● **Task directions**
Nothing is needed except the lines below that run from the one with "SSD_HPG = SSD_HEADS // SSD_GROUPS" through the one with "ks = jax.random.split(key, 21)", repeated exactly.

*** The input Section Begins ***

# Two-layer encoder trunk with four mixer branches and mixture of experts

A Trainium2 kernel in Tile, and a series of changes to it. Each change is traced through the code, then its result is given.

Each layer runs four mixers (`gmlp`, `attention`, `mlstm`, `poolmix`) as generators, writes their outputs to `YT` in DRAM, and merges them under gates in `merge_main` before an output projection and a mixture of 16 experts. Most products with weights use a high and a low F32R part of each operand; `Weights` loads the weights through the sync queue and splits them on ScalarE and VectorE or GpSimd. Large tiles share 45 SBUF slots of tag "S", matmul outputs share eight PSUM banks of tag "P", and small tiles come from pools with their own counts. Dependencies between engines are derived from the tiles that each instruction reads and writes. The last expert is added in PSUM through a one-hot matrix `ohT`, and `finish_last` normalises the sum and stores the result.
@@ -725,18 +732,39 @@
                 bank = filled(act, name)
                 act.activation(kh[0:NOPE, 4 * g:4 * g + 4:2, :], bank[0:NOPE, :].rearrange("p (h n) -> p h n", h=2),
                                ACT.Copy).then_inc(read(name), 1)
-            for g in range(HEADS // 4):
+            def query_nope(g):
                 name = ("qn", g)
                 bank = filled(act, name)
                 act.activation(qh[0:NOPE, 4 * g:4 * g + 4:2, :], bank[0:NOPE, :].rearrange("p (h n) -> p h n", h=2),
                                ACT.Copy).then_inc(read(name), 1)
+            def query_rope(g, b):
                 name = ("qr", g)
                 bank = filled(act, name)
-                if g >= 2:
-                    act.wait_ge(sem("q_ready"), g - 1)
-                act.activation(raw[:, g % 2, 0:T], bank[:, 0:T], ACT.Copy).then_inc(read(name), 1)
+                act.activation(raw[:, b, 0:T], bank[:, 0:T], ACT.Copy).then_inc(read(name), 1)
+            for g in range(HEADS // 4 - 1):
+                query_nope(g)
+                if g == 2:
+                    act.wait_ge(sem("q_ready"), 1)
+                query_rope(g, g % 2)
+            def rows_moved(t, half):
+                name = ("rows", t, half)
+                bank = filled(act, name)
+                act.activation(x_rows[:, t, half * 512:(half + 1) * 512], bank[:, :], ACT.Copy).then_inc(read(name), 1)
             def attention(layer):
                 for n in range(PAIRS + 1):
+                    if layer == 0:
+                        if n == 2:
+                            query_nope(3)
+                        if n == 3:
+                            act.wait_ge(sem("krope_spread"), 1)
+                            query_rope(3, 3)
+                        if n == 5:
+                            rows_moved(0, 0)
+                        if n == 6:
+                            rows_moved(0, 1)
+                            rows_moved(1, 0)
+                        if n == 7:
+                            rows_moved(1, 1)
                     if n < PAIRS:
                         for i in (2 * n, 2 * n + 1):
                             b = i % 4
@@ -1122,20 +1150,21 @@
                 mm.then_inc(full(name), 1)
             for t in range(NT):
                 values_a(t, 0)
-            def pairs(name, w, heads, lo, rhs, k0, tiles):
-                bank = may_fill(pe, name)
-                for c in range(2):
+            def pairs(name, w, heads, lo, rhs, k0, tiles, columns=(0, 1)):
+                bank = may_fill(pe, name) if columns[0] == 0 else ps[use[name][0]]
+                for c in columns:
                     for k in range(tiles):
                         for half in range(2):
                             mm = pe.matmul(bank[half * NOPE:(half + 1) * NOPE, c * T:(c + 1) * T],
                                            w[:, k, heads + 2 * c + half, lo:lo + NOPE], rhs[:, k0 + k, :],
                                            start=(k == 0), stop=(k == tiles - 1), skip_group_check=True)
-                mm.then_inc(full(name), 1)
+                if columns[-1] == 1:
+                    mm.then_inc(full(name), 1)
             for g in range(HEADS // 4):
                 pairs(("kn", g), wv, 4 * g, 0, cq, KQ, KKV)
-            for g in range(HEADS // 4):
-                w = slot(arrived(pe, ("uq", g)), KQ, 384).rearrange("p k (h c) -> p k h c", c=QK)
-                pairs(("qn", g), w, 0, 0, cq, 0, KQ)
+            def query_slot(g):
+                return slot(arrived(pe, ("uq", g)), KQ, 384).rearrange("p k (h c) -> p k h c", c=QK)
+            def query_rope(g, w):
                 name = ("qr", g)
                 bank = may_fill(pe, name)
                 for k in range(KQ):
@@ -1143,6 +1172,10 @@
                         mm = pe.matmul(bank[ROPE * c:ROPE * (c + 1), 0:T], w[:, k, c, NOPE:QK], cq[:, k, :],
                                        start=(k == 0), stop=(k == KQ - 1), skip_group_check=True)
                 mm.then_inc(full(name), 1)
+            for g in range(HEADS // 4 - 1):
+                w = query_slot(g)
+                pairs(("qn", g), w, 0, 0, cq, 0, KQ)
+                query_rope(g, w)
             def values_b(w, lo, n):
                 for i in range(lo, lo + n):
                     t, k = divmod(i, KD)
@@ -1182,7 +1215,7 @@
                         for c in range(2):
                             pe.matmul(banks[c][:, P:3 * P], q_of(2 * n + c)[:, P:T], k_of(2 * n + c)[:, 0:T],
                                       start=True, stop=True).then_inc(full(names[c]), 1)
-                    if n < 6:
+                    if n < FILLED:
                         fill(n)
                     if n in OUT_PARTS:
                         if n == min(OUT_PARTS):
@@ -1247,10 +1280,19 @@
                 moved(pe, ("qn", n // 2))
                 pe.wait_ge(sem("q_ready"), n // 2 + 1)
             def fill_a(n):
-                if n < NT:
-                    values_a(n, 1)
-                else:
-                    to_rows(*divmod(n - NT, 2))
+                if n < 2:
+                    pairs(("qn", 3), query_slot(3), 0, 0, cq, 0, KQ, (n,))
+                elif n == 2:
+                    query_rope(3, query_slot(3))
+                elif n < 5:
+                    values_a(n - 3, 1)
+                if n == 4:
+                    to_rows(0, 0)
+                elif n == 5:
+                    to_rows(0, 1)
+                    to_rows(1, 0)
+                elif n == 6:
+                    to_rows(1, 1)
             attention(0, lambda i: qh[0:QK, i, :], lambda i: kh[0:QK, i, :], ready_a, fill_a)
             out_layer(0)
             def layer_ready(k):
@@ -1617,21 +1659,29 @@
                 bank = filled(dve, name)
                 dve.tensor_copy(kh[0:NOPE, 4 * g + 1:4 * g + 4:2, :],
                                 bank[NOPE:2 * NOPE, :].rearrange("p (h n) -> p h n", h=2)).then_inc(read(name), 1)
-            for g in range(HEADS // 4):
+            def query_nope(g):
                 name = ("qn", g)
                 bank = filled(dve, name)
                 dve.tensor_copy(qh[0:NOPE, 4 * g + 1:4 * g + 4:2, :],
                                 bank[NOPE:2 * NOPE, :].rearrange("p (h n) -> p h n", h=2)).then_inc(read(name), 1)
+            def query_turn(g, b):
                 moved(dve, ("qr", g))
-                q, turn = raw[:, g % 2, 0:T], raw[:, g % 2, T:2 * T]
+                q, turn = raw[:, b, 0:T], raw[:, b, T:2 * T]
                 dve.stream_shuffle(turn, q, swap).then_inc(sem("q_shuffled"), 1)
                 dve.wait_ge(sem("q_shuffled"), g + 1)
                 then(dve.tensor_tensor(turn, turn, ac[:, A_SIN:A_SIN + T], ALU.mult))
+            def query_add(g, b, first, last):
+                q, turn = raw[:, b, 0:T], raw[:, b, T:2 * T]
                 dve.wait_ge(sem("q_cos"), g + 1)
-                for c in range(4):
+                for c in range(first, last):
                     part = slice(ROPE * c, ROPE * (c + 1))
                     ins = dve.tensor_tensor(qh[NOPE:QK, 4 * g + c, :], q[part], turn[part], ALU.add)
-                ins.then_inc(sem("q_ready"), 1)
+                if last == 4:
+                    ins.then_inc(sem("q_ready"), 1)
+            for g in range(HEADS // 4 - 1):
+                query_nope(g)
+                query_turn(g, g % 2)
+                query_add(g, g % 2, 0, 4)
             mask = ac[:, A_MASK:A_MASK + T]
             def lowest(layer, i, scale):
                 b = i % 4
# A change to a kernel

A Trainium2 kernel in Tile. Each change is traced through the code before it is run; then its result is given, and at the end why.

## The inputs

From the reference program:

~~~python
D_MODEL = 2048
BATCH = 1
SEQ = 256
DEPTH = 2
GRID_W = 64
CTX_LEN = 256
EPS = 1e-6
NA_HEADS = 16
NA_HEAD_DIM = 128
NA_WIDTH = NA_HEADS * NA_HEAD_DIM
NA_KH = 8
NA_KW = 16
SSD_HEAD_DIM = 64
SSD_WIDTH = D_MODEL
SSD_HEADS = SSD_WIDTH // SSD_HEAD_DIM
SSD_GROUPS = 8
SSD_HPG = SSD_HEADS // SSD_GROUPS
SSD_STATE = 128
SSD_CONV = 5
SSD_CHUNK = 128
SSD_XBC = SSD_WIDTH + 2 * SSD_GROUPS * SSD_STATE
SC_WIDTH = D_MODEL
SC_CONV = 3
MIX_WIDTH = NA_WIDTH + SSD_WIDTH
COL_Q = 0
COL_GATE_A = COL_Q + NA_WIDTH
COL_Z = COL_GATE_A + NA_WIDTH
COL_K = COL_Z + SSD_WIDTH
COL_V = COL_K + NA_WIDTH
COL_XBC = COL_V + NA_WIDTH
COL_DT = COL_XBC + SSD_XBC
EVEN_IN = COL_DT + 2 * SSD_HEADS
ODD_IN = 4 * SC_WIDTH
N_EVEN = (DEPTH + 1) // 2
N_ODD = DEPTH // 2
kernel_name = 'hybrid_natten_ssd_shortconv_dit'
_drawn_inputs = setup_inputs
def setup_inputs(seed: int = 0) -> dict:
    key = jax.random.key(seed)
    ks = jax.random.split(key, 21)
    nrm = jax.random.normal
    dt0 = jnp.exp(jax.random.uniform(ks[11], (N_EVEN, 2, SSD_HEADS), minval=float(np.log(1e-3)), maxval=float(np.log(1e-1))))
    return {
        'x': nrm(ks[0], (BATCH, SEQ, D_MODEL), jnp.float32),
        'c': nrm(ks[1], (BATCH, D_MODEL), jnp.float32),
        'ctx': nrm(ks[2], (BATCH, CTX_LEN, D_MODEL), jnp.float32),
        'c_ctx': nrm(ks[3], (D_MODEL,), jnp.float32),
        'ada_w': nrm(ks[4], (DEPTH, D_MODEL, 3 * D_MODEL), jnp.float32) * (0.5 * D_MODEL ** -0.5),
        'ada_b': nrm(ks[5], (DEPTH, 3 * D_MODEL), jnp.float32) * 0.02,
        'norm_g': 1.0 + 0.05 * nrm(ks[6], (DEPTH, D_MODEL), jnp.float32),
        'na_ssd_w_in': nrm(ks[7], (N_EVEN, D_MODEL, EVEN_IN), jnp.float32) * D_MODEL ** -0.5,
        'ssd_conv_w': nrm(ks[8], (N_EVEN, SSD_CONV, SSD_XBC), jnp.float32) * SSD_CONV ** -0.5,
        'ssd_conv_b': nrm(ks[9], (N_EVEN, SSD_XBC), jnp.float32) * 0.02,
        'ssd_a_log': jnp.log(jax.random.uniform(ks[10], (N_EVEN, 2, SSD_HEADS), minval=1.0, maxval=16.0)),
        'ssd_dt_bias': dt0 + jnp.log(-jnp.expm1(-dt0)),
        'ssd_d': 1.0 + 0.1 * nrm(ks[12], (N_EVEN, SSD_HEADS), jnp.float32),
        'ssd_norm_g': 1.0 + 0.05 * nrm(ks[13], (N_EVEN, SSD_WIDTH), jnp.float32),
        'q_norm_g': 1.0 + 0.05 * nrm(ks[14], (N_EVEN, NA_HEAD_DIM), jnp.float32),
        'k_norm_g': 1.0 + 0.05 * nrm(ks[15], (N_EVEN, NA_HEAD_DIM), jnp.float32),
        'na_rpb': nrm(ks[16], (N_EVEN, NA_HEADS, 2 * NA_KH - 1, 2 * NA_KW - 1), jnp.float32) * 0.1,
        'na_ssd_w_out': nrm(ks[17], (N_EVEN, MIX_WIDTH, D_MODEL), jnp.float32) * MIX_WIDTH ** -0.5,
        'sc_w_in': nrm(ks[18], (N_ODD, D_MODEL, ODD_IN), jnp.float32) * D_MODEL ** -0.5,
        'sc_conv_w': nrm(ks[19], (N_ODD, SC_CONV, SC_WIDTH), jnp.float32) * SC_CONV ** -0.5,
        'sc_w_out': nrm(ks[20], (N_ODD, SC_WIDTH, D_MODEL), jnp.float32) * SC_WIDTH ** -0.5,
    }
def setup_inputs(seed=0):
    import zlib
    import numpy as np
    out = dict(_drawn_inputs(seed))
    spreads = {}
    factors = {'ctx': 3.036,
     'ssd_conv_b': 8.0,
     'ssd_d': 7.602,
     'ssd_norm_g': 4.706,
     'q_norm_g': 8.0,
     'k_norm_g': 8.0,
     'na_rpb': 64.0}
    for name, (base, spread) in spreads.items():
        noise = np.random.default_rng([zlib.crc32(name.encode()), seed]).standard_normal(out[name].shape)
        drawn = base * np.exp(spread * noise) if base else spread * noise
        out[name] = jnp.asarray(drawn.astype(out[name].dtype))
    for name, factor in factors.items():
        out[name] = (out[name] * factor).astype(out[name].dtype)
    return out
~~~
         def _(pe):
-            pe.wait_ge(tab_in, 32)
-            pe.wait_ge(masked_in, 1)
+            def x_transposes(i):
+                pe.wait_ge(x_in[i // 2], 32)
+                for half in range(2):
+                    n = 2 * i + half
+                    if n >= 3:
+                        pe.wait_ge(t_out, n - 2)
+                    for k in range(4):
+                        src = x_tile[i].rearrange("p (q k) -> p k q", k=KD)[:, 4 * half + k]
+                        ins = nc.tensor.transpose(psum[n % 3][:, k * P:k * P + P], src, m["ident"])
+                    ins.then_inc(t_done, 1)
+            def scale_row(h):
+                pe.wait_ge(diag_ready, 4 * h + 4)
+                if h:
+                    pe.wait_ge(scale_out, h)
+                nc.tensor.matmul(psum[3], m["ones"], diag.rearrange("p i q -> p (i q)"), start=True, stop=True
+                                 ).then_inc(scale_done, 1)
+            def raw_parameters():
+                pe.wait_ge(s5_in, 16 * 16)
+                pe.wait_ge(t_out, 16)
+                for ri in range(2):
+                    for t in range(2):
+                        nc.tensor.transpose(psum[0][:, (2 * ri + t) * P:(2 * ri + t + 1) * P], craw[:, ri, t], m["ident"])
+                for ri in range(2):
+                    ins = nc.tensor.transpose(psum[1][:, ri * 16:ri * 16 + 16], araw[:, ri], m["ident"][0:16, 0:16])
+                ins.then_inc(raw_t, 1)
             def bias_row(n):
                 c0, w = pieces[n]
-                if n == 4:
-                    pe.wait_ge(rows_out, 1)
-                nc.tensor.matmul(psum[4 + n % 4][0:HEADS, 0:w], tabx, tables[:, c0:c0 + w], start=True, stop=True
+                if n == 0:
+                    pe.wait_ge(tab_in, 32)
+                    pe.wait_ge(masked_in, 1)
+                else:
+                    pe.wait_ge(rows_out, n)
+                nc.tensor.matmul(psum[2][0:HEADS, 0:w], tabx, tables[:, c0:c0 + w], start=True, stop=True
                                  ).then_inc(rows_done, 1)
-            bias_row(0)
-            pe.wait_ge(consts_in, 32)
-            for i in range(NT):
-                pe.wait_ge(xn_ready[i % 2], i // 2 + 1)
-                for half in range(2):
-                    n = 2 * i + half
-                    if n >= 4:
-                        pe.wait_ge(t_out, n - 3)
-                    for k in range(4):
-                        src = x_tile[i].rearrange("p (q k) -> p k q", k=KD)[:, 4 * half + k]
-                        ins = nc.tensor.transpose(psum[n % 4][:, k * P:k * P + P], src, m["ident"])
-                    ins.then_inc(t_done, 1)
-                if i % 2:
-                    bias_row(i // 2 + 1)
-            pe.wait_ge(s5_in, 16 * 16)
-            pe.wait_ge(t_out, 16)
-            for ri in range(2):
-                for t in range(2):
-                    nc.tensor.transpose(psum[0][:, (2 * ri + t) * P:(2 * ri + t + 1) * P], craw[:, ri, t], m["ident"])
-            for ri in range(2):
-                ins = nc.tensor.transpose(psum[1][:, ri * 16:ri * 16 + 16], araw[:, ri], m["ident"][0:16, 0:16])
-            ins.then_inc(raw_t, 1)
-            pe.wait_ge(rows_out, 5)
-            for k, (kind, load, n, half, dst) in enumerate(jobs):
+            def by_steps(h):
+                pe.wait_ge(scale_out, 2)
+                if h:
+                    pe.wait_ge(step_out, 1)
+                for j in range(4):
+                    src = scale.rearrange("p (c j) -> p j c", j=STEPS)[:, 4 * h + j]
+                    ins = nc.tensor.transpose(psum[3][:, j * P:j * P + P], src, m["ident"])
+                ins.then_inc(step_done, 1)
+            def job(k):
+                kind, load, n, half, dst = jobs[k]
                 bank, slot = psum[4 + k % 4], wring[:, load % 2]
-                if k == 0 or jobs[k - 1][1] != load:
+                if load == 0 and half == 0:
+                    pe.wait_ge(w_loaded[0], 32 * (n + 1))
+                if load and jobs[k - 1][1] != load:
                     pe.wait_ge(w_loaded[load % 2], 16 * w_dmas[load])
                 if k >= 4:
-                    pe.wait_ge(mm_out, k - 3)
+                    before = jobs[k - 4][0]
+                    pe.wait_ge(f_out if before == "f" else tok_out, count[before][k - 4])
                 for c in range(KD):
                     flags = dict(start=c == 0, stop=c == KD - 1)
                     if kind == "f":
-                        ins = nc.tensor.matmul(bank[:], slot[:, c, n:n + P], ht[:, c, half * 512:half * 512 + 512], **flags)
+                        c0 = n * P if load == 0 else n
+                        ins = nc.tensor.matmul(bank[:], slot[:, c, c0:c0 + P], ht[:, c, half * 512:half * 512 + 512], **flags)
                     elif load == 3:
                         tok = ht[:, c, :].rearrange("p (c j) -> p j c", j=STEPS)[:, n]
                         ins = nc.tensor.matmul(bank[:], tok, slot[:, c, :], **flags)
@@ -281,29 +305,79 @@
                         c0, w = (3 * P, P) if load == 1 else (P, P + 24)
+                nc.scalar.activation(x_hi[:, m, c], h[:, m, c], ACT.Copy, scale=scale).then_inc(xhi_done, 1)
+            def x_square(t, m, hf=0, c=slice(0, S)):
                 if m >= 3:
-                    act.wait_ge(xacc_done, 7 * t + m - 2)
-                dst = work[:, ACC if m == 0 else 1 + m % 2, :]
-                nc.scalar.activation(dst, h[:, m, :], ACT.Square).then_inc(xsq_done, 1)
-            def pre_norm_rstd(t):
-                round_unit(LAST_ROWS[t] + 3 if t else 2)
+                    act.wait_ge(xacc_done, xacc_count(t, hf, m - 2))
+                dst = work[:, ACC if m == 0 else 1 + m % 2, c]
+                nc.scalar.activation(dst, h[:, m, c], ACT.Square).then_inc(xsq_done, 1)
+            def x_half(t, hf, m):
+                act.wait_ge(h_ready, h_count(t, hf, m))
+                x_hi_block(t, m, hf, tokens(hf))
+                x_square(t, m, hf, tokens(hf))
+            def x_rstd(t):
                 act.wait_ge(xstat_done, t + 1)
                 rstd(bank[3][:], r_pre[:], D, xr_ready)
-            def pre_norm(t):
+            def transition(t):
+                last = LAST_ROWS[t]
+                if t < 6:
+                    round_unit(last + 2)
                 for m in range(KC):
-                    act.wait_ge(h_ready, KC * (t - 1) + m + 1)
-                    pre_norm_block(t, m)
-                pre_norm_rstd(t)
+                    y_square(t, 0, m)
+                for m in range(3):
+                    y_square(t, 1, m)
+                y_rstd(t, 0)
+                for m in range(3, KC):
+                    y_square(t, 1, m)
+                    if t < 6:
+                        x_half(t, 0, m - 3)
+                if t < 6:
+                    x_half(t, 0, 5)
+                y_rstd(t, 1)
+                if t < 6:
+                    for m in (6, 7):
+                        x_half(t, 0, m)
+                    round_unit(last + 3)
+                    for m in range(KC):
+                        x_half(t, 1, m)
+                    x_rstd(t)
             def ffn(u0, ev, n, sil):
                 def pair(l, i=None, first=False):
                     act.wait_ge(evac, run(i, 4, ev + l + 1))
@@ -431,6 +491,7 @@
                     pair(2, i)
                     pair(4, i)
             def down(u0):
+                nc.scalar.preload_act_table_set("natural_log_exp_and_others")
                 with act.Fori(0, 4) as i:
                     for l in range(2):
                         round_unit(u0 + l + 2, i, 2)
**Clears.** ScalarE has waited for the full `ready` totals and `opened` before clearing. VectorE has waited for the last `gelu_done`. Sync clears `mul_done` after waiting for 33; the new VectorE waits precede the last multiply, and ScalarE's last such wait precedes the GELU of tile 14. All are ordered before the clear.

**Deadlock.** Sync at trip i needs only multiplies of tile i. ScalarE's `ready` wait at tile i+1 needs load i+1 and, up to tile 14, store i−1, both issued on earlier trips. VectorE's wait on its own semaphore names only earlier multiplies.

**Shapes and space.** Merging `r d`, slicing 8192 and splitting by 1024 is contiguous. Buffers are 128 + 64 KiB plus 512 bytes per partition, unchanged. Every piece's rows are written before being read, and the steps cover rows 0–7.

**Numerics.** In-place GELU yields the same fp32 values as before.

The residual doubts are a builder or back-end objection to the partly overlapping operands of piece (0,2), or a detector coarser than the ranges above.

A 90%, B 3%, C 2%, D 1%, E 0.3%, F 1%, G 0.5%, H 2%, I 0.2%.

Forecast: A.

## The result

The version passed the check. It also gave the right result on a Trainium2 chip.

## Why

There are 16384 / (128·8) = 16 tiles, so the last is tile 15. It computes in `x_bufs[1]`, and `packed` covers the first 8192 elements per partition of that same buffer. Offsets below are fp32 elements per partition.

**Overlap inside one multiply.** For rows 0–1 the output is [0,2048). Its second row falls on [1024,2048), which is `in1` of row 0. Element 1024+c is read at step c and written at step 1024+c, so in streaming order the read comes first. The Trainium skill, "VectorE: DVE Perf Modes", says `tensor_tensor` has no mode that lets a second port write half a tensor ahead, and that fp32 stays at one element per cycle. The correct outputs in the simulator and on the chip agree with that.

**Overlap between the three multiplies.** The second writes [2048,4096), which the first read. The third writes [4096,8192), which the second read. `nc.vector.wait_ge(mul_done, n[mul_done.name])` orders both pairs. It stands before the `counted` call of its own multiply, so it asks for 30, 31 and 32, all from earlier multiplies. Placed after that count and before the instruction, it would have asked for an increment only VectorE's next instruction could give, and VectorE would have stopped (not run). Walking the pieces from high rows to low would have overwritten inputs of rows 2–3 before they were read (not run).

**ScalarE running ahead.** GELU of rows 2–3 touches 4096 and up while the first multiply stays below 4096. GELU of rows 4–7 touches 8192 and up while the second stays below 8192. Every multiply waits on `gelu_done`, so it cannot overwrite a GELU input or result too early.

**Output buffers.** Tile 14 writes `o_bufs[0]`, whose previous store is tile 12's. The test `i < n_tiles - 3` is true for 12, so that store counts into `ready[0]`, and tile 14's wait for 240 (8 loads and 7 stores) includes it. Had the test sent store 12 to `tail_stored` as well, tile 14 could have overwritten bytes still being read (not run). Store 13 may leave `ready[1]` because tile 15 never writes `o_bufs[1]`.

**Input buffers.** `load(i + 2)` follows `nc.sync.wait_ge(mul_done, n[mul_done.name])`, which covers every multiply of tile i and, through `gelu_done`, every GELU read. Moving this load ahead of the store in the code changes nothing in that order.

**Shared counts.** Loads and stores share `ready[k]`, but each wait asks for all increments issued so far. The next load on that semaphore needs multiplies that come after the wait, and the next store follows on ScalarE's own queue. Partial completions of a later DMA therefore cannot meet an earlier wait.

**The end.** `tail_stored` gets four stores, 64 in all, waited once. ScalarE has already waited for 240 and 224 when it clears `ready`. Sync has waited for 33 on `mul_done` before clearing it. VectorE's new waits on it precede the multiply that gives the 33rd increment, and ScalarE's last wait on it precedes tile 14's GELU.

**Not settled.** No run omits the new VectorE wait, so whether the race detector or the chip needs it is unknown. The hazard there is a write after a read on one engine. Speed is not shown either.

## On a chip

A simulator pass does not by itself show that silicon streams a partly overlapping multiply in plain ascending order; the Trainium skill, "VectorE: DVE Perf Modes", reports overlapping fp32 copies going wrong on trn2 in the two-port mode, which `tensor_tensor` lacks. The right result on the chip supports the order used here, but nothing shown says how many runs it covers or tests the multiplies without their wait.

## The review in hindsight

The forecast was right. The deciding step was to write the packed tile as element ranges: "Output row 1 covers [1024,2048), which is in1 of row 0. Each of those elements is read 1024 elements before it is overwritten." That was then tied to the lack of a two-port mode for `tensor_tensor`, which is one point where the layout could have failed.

*** The input Section Ends ***

● **Output for this exercise**
SSD_HPG = SSD_HEADS // SSD_GROUPS
SSD_STATE = 128
SSD_CONV = 5
SSD_CHUNK = 128
SSD_XBC = SSD_WIDTH + 2 * SSD_GROUPS * SSD_STATE
SC_WIDTH = D_MODEL
SC_CONV = 3
MIX_WIDTH = NA_WIDTH + SSD_WIDTH
COL_Q = 0
COL_GATE_A = COL_Q + NA_WIDTH
COL_Z = COL_GATE_A + NA_WIDTH
COL_K = COL_Z + SSD_WIDTH
COL_V = COL_K + NA_WIDTH
COL_XBC = COL_V + NA_WIDTH
COL_DT = COL_XBC + SSD_XBC
EVEN_IN = COL_DT + 2 * SSD_HEADS
ODD_IN = 4 * SC_WIDTH
N_EVEN = (DEPTH + 1) // 2
N_ODD = DEPTH // 2
kernel_name = 'hybrid_natten_ssd_shortconv_dit'
_drawn_inputs = setup_inputs
def setup_inputs(seed: int = 0) -> dict:
    key = jax.random.key(seed)
    ks = jax.random.split(key, 21)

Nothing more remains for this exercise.